(ENTRIES SHOWN Opens)
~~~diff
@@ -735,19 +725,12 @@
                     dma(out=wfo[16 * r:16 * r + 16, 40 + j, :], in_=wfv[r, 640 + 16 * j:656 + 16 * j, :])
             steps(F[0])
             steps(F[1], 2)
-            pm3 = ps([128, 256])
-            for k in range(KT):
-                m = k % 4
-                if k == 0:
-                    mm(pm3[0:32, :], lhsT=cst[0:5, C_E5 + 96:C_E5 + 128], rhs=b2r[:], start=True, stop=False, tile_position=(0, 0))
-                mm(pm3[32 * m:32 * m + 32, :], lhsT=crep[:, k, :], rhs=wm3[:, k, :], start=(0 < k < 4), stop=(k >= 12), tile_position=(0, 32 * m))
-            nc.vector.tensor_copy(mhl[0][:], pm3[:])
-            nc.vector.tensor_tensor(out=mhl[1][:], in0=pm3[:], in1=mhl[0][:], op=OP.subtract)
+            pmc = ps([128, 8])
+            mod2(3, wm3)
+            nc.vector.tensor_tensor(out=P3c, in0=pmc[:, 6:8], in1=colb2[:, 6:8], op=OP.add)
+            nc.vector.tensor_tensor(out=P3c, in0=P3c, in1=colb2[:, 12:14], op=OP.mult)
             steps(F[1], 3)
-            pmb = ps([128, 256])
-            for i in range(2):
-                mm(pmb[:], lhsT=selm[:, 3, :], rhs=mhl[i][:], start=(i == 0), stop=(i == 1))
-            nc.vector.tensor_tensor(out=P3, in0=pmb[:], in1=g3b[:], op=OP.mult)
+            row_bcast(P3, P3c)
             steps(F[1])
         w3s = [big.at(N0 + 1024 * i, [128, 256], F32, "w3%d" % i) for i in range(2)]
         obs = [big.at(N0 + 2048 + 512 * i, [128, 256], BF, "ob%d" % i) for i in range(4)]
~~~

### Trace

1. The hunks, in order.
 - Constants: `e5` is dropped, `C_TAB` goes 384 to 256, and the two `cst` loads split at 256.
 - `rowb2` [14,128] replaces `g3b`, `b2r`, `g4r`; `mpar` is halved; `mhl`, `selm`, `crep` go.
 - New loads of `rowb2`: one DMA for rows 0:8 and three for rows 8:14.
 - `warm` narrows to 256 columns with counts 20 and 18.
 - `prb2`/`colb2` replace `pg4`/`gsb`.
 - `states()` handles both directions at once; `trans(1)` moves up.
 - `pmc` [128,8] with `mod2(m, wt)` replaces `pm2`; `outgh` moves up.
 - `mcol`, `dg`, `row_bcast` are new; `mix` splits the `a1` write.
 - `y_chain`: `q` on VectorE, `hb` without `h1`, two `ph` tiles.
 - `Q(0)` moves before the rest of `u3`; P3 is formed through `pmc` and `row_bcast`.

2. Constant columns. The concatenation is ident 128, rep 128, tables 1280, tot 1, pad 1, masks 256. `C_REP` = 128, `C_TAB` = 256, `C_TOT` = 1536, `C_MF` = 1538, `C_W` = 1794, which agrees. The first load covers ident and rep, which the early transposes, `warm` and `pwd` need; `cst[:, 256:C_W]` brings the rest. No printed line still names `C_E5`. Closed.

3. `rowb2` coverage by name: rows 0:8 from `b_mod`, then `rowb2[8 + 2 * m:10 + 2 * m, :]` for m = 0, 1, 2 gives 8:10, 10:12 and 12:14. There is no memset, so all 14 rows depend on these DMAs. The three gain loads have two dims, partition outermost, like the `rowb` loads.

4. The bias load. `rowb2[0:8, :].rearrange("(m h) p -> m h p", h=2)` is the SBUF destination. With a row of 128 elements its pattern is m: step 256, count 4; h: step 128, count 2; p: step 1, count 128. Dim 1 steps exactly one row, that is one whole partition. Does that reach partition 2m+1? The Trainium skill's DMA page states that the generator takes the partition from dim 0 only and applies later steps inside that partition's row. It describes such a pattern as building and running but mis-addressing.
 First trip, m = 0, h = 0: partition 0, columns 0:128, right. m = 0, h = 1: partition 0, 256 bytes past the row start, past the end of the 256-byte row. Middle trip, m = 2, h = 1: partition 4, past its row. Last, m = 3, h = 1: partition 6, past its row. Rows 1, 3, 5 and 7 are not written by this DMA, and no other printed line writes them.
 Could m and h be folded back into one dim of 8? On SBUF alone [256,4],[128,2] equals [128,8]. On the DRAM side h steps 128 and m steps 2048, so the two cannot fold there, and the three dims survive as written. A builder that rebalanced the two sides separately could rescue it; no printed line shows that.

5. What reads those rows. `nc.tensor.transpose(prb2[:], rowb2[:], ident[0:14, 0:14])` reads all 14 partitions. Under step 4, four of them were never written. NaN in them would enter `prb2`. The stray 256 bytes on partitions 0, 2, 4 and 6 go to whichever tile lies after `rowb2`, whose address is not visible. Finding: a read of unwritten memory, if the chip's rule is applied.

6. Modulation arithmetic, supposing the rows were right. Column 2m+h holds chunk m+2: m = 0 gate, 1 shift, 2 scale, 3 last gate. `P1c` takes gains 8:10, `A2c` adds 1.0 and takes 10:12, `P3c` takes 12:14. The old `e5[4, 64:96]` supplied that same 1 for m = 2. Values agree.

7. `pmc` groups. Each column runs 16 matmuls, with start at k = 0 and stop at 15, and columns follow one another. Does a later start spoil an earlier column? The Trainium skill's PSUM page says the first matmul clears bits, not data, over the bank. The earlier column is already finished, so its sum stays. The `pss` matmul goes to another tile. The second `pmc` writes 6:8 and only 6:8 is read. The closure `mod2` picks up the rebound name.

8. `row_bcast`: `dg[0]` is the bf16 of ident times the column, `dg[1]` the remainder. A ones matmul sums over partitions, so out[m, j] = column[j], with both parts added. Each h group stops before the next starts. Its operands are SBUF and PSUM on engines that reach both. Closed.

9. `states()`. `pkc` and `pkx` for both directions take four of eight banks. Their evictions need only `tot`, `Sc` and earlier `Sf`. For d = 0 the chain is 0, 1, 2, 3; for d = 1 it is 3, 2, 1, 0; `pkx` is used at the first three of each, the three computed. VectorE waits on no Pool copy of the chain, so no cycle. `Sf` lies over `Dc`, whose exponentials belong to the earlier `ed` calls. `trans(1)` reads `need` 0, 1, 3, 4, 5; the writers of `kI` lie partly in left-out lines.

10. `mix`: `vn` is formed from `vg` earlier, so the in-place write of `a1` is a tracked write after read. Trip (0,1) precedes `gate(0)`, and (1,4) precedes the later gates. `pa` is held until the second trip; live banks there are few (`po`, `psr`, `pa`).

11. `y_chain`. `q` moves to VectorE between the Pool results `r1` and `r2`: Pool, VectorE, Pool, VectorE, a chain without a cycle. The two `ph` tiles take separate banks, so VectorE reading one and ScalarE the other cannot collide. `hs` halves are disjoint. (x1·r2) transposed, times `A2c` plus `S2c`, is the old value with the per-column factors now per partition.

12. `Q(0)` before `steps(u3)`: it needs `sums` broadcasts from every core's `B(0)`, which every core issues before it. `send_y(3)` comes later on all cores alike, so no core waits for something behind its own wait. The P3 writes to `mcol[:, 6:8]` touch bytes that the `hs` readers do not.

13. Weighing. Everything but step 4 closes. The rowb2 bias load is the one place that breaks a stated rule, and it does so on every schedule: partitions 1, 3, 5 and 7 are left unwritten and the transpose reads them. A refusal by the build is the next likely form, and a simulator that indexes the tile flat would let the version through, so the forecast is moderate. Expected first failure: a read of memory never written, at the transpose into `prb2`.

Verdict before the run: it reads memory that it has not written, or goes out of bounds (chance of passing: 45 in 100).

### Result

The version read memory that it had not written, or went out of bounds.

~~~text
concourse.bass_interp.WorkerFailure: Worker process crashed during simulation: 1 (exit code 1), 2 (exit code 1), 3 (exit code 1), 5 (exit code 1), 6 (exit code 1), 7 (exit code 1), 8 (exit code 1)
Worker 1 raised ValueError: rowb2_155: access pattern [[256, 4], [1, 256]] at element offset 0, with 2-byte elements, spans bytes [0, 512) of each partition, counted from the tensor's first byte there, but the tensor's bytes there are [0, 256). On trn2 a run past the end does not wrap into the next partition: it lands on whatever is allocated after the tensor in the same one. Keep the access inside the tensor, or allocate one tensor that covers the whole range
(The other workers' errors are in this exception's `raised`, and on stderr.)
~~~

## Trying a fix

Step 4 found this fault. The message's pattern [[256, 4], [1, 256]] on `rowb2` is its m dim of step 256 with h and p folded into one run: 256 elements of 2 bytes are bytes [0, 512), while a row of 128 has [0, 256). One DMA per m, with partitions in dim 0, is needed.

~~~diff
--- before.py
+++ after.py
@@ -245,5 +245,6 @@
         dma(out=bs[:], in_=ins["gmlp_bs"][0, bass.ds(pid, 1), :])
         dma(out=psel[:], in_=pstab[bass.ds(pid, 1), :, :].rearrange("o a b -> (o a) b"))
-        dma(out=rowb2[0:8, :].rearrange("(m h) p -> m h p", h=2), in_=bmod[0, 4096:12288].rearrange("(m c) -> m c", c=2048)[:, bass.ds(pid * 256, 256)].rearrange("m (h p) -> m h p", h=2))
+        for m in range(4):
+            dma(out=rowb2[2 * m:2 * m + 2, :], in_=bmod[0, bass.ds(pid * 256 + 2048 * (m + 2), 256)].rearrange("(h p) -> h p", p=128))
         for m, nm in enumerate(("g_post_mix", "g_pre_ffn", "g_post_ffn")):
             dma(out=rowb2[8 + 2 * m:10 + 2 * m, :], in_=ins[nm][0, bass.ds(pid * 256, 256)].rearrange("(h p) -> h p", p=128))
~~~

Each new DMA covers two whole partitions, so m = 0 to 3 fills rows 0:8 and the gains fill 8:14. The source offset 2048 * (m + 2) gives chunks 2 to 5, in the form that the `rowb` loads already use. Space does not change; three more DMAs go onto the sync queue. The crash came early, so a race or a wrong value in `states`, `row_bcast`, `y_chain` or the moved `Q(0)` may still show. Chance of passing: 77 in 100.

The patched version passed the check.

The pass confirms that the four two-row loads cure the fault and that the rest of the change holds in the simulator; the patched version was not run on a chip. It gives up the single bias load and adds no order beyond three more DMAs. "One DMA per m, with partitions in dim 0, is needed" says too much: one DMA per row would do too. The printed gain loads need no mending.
(ENTRIES SHOWN Closes)
TASK REQUIREMENTS: Would you please repeat exactly the lines above, starting at the line with "First trip, m" and stopping at the line with "Could m and", both included?

SOLVED PROBLEM:
 First trip, m = 0, h = 0: partition 0, columns 0:128, right. m = 0, h = 1: partition 0, 256 bytes past the row start, past the end of the 256-byte row. Middle trip, m = 2, h = 1: partition 4, past its row. Last, m = 3, h = 1: partition 6, past its row. Rows 1, 3, 5 and 7 are not written by this DMA, and no other printed line writes them.
 Could m and h be folded back into one dim of 8? On SBUF alone [256,4],[128,2] equals [128,8]. On the DRAM side h steps 128 and m steps 2048, so the two cannot fold there, and the three dims survive as written. A builder that rebalanced the two sides separately could rescue it; no printed line shows that.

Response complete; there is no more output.